● **Supplied material**

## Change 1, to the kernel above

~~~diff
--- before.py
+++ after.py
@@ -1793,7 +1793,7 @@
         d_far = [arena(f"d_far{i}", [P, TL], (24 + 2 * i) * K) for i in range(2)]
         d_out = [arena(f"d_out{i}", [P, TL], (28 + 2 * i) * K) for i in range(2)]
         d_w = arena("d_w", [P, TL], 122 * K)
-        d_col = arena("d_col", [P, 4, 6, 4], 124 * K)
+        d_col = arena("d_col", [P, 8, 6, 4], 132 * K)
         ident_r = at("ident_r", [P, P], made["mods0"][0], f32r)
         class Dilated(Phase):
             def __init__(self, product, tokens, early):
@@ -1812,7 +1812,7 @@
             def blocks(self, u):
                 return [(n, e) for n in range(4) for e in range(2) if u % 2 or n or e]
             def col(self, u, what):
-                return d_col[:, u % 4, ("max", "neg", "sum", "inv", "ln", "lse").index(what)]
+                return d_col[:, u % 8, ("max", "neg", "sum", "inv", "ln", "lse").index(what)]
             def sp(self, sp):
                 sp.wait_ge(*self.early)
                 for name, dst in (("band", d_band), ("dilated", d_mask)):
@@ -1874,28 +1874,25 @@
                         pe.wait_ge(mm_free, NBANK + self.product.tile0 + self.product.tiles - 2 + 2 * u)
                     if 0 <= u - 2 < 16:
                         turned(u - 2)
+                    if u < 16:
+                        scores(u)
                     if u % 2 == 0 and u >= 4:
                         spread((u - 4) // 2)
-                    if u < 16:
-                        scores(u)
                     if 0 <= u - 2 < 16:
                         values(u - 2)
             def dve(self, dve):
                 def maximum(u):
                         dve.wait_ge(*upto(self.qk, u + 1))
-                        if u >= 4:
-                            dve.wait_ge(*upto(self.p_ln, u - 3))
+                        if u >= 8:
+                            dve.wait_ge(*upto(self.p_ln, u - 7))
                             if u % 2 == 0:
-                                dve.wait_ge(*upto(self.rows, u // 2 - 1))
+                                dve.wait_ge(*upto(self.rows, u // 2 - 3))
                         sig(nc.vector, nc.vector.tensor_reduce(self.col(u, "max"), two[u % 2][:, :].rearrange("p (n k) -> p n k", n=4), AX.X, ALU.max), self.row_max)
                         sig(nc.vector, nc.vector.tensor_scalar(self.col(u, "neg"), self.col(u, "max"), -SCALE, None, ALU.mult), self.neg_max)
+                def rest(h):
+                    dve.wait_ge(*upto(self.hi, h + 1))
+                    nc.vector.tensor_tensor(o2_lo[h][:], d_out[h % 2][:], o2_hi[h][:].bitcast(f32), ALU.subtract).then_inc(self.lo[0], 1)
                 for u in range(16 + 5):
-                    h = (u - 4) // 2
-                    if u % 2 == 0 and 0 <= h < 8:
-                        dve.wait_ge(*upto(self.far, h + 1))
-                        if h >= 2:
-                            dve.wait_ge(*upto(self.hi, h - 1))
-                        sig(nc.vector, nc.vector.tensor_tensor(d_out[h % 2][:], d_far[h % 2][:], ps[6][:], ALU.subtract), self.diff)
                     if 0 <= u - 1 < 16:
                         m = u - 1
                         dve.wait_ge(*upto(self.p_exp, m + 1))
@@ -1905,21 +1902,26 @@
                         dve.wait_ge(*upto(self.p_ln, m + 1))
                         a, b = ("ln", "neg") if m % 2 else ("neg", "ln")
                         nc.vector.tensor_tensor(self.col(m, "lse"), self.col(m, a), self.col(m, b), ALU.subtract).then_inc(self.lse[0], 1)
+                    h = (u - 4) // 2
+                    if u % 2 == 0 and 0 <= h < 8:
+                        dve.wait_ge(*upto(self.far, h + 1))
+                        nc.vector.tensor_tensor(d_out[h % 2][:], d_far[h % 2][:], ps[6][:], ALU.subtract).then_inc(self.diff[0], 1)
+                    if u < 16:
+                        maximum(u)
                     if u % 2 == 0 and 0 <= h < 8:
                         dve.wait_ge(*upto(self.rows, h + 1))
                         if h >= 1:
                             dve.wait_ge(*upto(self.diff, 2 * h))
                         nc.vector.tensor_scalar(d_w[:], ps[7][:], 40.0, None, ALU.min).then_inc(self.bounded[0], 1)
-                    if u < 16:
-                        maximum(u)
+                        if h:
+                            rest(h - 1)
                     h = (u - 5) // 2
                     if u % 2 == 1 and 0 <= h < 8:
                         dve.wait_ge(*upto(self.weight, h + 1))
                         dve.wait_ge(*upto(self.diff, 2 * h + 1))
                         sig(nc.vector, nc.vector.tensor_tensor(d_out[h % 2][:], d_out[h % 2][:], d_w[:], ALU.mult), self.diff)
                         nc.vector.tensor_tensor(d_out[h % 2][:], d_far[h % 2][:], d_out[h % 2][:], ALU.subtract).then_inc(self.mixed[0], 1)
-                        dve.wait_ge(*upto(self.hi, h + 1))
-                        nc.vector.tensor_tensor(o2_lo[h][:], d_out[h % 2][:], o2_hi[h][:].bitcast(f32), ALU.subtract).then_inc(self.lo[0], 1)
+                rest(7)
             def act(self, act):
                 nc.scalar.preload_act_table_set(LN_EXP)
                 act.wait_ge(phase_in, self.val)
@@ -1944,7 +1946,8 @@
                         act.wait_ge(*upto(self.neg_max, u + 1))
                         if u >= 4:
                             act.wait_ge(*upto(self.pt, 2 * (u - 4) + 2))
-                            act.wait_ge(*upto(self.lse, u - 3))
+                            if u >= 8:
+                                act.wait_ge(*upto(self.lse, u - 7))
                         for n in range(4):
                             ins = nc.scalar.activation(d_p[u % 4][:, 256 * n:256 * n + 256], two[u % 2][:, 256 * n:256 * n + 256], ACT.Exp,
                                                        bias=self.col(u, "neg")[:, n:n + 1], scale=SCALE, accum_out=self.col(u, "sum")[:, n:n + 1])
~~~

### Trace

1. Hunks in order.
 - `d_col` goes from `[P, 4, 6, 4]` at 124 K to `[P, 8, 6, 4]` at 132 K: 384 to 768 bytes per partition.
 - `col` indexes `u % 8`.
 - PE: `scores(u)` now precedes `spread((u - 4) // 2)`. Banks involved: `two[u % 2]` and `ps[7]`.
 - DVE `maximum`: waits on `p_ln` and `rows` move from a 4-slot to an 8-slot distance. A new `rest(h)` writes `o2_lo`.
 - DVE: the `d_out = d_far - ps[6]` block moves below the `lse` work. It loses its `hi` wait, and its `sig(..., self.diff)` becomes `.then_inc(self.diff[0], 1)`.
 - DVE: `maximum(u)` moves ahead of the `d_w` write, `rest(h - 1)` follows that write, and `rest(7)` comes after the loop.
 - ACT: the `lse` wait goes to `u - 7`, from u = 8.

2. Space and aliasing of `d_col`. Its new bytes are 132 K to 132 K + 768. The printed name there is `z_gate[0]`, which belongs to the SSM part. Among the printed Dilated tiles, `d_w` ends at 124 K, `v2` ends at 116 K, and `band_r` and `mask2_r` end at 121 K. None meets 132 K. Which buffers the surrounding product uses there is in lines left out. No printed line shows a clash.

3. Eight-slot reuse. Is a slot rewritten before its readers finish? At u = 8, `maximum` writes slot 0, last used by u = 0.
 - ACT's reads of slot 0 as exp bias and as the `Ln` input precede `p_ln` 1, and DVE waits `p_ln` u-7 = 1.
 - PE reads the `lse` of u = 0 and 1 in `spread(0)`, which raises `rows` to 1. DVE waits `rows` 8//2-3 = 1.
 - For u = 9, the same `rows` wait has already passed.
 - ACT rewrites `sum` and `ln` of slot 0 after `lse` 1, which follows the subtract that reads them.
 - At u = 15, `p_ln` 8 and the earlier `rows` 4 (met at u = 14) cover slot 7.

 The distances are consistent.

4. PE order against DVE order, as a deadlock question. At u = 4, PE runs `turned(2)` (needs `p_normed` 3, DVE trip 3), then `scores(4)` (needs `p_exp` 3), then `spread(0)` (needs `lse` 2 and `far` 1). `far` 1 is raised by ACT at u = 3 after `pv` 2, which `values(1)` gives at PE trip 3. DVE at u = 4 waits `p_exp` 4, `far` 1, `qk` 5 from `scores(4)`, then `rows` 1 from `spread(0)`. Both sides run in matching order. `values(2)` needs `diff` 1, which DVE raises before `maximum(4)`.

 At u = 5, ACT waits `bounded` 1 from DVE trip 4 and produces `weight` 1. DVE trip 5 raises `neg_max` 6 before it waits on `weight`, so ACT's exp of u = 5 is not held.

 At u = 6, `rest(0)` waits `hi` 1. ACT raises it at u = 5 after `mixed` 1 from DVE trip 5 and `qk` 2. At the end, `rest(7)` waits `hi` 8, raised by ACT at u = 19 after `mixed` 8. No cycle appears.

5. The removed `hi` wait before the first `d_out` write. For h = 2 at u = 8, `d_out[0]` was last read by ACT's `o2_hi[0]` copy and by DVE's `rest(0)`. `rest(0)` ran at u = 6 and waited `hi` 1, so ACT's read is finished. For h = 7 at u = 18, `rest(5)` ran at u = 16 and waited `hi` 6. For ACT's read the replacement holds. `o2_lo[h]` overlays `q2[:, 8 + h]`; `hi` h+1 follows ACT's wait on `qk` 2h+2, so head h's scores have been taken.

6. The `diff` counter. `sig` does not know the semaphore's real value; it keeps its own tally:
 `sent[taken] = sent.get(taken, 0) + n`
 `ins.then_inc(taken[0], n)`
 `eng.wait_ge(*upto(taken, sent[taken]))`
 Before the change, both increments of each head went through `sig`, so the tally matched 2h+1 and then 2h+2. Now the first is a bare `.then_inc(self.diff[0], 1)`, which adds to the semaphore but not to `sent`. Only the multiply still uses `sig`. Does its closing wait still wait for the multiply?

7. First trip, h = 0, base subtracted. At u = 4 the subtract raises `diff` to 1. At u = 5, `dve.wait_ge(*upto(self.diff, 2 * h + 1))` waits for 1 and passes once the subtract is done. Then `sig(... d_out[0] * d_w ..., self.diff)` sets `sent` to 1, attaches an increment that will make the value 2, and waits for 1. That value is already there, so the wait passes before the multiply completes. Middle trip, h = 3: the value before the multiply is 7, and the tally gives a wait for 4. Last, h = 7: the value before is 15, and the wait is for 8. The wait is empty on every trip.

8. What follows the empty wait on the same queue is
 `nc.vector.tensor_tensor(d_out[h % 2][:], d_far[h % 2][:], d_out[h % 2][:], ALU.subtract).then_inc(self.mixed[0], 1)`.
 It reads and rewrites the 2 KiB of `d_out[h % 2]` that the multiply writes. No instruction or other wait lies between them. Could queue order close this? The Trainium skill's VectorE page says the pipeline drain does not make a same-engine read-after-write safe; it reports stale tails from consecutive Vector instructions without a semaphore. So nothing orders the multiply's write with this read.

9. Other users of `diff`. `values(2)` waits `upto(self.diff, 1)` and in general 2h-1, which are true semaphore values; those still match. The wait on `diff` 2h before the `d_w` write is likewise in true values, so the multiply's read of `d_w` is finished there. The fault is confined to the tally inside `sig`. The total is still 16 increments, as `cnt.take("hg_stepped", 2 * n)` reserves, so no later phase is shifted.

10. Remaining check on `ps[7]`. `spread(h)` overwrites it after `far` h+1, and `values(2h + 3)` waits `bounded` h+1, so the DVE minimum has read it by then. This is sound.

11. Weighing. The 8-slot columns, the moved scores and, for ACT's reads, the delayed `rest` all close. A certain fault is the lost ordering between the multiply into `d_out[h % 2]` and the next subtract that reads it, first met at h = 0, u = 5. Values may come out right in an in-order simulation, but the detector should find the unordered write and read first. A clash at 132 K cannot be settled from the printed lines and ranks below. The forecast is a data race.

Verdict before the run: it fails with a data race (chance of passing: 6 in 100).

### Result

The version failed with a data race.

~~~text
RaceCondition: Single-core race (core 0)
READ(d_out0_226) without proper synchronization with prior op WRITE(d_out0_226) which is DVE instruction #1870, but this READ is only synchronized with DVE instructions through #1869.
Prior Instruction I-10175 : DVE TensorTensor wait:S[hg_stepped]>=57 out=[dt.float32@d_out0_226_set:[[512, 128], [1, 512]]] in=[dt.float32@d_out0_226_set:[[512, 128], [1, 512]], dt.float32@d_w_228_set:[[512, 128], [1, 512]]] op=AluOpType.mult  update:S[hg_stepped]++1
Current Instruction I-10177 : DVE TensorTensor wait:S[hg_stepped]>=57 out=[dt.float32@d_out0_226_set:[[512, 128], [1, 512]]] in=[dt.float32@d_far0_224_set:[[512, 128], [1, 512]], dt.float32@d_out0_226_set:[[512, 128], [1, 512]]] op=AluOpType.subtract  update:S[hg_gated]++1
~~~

● **Task to complete**
If a line falls between the first line of the records and the line containing "[P, TL], (28", inclusive, repeat it exactly; leave out all others.

● **Solution to the exercise**
## Change 1, to the kernel above

~~~diff
--- before.py
+++ after.py
@@ -1793,7 +1793,7 @@
         d_far = [arena(f"d_far{i}", [P, TL], (24 + 2 * i) * K) for i in range(2)]
         d_out = [arena(f"d_out{i}", [P, TL], (28 + 2 * i) * K) for i in range(2)]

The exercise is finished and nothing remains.